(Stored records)

↓

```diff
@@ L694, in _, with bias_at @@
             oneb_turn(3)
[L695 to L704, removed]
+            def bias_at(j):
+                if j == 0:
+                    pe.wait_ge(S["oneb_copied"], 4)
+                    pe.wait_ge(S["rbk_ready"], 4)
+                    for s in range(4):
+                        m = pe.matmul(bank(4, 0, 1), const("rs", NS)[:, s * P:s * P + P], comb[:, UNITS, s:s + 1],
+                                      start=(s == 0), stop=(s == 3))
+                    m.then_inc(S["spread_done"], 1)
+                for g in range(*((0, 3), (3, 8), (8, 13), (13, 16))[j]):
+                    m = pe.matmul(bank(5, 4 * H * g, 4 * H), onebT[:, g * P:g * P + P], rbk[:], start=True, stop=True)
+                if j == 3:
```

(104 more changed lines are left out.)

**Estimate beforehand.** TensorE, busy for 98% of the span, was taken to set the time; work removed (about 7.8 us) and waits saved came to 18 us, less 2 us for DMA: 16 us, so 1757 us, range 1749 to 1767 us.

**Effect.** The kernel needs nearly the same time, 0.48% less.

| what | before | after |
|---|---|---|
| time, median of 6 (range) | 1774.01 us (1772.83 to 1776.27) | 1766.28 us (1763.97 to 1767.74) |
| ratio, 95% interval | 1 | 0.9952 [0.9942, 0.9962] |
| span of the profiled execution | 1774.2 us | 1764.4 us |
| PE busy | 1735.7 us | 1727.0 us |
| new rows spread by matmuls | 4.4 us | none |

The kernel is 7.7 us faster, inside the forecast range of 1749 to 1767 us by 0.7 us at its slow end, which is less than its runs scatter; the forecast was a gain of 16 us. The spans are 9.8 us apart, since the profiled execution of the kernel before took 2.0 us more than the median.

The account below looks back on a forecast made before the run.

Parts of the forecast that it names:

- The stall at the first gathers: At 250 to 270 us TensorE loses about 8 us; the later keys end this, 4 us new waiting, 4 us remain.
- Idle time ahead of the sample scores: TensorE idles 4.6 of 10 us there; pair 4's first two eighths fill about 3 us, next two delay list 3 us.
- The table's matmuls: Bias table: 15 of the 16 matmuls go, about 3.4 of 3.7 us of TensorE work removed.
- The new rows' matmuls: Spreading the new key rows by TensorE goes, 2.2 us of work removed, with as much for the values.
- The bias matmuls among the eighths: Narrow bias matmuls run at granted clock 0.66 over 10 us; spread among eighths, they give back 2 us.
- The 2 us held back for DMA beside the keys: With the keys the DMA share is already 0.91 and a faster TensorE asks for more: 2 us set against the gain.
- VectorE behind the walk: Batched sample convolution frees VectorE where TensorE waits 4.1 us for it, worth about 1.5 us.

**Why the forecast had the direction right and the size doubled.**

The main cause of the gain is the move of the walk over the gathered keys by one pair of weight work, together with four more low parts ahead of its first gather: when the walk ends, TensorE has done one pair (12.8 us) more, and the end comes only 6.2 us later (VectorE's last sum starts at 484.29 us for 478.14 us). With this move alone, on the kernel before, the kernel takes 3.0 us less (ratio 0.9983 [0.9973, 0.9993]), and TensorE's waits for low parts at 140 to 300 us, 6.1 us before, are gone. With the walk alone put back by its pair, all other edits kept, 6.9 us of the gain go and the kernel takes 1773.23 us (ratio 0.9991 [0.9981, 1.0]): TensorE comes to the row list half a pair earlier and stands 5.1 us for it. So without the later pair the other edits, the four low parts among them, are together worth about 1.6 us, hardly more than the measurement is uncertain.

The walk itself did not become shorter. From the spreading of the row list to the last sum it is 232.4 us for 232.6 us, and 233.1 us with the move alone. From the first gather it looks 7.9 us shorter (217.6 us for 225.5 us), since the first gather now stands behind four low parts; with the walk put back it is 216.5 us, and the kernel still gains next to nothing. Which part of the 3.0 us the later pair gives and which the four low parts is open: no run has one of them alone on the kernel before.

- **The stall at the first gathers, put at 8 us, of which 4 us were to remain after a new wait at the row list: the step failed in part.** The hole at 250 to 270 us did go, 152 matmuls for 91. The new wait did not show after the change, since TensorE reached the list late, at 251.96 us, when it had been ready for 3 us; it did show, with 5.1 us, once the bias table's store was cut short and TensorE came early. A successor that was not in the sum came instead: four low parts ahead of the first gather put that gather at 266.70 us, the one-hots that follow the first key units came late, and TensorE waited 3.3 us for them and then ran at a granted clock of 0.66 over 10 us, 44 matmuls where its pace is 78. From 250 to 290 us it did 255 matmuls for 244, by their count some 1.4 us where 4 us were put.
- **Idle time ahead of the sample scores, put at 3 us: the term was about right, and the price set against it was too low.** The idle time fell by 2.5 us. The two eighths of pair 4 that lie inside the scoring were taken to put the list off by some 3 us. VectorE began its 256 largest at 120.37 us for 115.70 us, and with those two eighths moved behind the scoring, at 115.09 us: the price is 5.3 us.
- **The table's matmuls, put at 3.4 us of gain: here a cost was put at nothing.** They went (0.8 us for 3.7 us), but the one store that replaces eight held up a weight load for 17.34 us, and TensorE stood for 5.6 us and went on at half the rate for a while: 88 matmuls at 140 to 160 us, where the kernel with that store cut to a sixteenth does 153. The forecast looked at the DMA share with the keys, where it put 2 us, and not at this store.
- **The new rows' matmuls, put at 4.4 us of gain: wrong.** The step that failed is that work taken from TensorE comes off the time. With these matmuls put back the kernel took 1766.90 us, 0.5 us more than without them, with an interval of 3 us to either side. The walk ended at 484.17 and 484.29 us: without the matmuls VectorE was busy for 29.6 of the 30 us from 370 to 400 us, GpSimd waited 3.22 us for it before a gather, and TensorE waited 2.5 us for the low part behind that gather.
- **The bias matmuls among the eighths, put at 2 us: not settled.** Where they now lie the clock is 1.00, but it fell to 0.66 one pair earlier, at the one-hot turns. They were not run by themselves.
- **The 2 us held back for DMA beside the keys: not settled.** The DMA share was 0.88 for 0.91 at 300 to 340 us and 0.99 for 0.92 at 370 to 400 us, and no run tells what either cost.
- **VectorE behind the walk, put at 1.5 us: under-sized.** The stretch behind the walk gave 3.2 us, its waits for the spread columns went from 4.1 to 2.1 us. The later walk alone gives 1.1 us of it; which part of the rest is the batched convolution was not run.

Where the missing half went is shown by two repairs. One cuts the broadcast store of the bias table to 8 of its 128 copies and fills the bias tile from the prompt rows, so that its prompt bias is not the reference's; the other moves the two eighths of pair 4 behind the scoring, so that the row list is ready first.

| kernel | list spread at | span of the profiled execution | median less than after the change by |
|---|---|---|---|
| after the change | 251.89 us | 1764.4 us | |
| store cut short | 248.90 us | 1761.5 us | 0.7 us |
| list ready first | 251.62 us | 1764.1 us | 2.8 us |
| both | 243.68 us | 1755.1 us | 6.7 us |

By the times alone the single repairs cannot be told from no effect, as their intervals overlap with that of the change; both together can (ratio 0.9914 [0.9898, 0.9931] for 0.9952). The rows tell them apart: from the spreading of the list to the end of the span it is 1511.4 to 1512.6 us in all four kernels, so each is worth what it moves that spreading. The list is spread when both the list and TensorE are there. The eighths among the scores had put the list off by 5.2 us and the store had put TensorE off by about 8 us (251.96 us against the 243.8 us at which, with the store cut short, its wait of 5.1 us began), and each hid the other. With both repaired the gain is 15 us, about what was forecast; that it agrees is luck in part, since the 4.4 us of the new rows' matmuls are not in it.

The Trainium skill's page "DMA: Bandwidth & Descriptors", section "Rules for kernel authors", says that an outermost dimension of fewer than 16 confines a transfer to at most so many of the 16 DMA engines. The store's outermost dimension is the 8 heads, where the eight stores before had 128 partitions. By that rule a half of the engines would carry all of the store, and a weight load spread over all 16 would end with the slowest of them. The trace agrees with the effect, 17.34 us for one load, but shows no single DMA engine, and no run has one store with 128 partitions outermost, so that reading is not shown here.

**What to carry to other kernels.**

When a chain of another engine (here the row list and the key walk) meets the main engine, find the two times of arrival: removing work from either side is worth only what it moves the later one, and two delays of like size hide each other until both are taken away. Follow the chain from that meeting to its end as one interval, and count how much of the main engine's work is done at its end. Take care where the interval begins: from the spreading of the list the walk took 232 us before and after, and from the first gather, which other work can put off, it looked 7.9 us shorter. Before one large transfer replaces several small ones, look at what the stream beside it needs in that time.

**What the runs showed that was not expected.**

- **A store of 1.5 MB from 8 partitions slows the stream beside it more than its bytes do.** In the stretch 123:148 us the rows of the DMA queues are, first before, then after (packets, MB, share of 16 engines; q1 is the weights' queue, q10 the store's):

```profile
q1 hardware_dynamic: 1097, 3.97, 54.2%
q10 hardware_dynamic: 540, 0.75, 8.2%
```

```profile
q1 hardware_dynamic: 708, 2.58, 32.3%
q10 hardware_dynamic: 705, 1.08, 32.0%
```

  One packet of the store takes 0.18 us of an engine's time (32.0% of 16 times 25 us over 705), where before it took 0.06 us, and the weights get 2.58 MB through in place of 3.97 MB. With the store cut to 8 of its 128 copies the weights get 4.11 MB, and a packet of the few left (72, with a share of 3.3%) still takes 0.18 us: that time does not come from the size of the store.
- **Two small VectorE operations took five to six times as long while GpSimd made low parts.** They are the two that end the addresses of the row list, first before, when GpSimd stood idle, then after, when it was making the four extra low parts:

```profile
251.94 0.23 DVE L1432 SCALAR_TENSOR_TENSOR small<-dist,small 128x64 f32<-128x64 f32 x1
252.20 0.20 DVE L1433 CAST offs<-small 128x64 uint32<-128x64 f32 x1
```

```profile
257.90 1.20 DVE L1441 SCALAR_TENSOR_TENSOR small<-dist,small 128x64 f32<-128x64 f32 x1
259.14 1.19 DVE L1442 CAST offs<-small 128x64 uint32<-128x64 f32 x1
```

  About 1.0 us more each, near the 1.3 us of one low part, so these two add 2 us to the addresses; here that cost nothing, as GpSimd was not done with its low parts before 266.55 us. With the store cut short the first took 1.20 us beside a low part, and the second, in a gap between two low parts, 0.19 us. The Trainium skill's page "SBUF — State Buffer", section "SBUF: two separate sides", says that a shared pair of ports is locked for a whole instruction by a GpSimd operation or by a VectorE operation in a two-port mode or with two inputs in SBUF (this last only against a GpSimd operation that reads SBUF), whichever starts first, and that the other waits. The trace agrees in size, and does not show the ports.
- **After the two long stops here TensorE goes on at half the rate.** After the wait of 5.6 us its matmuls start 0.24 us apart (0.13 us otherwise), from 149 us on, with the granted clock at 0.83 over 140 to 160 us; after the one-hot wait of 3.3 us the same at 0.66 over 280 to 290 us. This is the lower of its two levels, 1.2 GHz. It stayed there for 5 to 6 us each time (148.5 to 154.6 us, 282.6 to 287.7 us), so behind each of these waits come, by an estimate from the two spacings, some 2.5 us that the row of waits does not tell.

↑

■ AIM OF THE TASK: Search the records for the word "looked" and copy every line where it occurs.

■ YOUR SOLUTION:
- **The table's matmuls, put at 3.4 us of gain: here a cost was put at nothing.** They went (0.8 us for 3.7 us), but the one store that replaces eight held up a weight load for 17.34 us, and TensorE stood for 5.6 us and went on at half the rate for a while: 88 matmuls at 140 to 160 us, where the kernel with that store cut to a sixteenth does 153. The forecast looked at the DMA share with the keys, where it put 2 us, and not at this store.
When a chain of another engine (here the row list and the key walk) meets the main engine, find the two times of arrival: removing work from either side is worth only what it moves the later one, and two delays of like size hide each other until both are taken away. Follow the chain from that meeting to its end as one interval, and count how much of the main engine's work is done at its end. Take care where the interval begins: from the spreading of the list the walk took 232 us before and after, and from the first gather, which other work can put off, it looked 7.9 us shorter. Before one large transfer replaces several small ones, look at what the stream beside it needs in that time.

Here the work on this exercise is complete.